Data excerpts:

-*-*-

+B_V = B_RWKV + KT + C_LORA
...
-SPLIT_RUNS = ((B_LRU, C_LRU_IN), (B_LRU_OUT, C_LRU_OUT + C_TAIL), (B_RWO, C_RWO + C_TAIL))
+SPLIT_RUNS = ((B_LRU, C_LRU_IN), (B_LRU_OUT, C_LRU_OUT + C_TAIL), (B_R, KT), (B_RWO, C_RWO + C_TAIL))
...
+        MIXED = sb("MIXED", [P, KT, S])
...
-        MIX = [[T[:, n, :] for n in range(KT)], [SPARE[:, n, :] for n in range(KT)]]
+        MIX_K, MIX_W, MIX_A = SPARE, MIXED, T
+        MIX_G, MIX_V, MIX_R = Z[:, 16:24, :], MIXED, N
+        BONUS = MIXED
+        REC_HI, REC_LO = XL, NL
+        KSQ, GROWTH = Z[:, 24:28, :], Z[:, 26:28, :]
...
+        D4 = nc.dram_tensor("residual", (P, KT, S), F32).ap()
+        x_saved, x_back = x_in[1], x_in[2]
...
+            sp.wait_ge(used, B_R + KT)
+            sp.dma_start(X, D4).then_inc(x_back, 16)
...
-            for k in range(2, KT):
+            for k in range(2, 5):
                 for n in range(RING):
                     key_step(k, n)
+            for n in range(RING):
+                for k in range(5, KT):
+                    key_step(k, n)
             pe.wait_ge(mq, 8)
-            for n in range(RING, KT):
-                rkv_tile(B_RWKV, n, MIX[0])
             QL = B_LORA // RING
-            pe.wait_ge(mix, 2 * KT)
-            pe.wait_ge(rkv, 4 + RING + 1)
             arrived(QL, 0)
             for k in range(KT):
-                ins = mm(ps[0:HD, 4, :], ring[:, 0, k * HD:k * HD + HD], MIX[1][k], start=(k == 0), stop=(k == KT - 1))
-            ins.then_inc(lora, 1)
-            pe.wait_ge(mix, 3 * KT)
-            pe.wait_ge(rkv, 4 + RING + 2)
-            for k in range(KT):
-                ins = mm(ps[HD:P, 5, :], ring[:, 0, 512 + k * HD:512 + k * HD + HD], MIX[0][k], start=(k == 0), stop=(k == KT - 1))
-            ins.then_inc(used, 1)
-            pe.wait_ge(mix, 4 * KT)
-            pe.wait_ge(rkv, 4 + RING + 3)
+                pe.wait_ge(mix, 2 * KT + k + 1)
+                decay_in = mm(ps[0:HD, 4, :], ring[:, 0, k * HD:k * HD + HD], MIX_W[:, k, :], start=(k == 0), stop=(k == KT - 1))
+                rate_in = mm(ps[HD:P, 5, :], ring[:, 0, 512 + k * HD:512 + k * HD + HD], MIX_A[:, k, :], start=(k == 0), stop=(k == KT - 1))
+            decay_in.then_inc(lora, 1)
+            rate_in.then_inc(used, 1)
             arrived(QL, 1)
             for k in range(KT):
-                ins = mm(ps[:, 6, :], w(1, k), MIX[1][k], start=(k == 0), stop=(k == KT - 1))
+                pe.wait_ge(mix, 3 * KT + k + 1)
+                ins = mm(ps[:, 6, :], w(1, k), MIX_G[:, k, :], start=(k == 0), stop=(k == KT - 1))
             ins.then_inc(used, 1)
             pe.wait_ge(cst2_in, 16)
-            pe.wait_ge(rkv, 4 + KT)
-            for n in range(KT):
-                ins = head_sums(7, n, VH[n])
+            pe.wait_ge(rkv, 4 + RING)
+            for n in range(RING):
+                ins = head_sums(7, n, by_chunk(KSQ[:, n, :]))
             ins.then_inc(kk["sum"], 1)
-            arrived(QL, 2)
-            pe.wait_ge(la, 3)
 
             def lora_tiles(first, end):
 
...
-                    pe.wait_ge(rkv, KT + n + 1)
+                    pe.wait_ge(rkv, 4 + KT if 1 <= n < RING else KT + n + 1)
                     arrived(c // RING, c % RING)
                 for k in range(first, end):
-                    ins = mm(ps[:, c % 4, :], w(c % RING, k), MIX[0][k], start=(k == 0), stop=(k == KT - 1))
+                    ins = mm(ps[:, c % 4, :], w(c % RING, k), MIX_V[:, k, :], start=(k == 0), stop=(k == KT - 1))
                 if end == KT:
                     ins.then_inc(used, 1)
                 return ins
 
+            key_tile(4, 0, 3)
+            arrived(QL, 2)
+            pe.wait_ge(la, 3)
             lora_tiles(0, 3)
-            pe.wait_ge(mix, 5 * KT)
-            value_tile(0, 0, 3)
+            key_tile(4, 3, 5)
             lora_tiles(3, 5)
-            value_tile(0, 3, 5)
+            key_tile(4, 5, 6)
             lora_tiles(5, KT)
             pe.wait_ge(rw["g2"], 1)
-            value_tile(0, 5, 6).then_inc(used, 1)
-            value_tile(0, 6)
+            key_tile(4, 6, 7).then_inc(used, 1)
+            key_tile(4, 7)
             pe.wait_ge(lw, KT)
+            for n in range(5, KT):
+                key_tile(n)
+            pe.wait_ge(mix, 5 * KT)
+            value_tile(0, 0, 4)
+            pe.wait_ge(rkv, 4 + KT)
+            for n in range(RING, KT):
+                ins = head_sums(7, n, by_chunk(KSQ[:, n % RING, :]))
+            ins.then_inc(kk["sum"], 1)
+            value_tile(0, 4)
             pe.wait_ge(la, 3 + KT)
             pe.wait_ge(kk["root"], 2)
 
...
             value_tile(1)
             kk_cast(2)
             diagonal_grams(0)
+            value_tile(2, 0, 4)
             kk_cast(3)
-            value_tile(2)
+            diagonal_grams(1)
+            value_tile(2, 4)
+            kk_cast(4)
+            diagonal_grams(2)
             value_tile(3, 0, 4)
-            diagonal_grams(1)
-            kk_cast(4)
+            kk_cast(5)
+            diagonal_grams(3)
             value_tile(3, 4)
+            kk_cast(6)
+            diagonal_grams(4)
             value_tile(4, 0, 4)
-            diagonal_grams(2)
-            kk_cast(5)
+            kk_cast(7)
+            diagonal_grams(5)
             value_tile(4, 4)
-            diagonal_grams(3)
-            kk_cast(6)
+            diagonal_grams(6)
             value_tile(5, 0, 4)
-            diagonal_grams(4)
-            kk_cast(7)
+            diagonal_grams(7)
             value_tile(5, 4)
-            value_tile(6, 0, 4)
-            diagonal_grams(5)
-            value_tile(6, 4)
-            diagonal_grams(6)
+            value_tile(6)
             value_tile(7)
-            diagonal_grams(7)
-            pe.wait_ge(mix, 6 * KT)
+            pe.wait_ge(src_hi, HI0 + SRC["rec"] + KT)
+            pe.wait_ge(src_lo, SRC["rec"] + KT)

-*-*-

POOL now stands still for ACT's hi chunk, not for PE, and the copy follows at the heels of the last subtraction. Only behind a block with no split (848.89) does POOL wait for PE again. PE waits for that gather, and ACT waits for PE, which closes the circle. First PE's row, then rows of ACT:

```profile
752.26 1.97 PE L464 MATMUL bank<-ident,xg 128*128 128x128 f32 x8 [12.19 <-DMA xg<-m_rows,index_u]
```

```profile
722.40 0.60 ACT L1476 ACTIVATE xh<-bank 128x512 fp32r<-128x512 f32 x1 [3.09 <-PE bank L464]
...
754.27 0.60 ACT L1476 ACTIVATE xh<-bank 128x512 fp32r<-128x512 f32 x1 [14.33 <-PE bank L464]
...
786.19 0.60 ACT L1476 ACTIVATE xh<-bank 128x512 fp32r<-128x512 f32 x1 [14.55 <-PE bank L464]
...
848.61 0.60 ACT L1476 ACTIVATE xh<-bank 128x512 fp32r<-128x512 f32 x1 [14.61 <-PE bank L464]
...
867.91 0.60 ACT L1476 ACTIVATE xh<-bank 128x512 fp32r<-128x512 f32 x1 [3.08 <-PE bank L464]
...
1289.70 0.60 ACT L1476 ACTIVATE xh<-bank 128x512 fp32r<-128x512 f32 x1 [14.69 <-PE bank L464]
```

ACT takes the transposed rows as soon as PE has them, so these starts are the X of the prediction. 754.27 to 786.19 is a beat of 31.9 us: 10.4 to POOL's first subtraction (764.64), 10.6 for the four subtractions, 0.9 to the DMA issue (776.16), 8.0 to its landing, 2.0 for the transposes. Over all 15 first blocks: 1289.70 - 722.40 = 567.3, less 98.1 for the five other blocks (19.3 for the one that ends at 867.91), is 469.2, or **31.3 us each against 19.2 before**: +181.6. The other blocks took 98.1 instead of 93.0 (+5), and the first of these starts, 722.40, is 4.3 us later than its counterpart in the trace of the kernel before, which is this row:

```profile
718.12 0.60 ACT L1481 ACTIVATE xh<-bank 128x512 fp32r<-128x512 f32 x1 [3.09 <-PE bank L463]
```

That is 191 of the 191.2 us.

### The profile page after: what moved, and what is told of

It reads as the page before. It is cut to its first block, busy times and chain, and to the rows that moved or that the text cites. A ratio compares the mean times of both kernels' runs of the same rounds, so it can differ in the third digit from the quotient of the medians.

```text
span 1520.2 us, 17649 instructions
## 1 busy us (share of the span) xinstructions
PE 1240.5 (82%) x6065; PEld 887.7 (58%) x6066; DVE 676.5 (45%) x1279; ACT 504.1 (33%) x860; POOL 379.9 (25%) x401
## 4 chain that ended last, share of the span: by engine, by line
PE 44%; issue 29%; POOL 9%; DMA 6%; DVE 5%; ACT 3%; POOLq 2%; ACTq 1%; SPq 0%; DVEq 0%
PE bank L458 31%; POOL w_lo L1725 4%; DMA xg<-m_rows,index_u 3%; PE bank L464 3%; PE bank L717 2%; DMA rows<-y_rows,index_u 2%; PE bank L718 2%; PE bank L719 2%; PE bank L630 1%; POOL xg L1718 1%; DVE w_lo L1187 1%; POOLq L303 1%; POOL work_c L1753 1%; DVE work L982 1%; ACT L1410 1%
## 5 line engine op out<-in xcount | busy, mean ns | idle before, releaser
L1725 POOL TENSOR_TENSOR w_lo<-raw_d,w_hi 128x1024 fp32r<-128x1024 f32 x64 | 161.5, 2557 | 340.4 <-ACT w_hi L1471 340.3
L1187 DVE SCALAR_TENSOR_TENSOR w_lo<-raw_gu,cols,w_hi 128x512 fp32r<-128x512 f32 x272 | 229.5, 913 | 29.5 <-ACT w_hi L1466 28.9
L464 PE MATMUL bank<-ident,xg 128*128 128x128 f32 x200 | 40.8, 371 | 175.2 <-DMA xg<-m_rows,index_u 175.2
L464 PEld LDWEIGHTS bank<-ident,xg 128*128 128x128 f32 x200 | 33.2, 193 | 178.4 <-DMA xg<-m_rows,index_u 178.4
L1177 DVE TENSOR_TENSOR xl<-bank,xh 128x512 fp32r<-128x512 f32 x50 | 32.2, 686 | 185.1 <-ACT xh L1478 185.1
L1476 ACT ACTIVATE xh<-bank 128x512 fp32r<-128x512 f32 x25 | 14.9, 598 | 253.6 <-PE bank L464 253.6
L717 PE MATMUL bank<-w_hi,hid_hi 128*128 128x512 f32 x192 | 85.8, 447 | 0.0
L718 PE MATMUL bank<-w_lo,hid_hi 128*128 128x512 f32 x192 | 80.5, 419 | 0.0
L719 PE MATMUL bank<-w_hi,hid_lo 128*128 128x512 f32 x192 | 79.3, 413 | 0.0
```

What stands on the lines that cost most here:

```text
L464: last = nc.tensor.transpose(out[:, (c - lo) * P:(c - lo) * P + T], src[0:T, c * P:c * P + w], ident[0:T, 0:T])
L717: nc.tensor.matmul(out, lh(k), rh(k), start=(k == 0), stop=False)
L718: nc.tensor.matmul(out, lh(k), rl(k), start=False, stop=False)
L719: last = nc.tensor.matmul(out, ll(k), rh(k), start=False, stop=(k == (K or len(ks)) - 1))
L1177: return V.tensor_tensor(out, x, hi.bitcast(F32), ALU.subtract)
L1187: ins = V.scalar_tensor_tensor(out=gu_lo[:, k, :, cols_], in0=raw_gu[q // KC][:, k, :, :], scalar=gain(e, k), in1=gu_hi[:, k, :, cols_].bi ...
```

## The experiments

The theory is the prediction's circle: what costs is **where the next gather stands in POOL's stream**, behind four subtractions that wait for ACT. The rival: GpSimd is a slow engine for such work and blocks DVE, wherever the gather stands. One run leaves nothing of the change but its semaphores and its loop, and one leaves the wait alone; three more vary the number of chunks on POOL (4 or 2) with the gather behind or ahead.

-*-*-

Exercise description:
Please give again the lines above between the line holding "KT + C_LORA" and the line holding "pe.wait_ge(mq, 8)", inclusive, exactly as they are and with nothing added.

Exercise output:
+B_V = B_RWKV + KT + C_LORA
...
-SPLIT_RUNS = ((B_LRU, C_LRU_IN), (B_LRU_OUT, C_LRU_OUT + C_TAIL), (B_RWO, C_RWO + C_TAIL))
+SPLIT_RUNS = ((B_LRU, C_LRU_IN), (B_LRU_OUT, C_LRU_OUT + C_TAIL), (B_R, KT), (B_RWO, C_RWO + C_TAIL))
...
+        MIXED = sb("MIXED", [P, KT, S])
...
-        MIX = [[T[:, n, :] for n in range(KT)], [SPARE[:, n, :] for n in range(KT)]]
+        MIX_K, MIX_W, MIX_A = SPARE, MIXED, T
+        MIX_G, MIX_V, MIX_R = Z[:, 16:24, :], MIXED, N
+        BONUS = MIXED
+        REC_HI, REC_LO = XL, NL
+        KSQ, GROWTH = Z[:, 24:28, :], Z[:, 26:28, :]
...
+        D4 = nc.dram_tensor("residual", (P, KT, S), F32).ap()
+        x_saved, x_back = x_in[1], x_in[2]
...
+            sp.wait_ge(used, B_R + KT)
+            sp.dma_start(X, D4).then_inc(x_back, 16)
...
-            for k in range(2, KT):
+            for k in range(2, 5):
                 for n in range(RING):
                     key_step(k, n)
+            for n in range(RING):
+                for k in range(5, KT):
+                    key_step(k, n)
             pe.wait_ge(mq, 8)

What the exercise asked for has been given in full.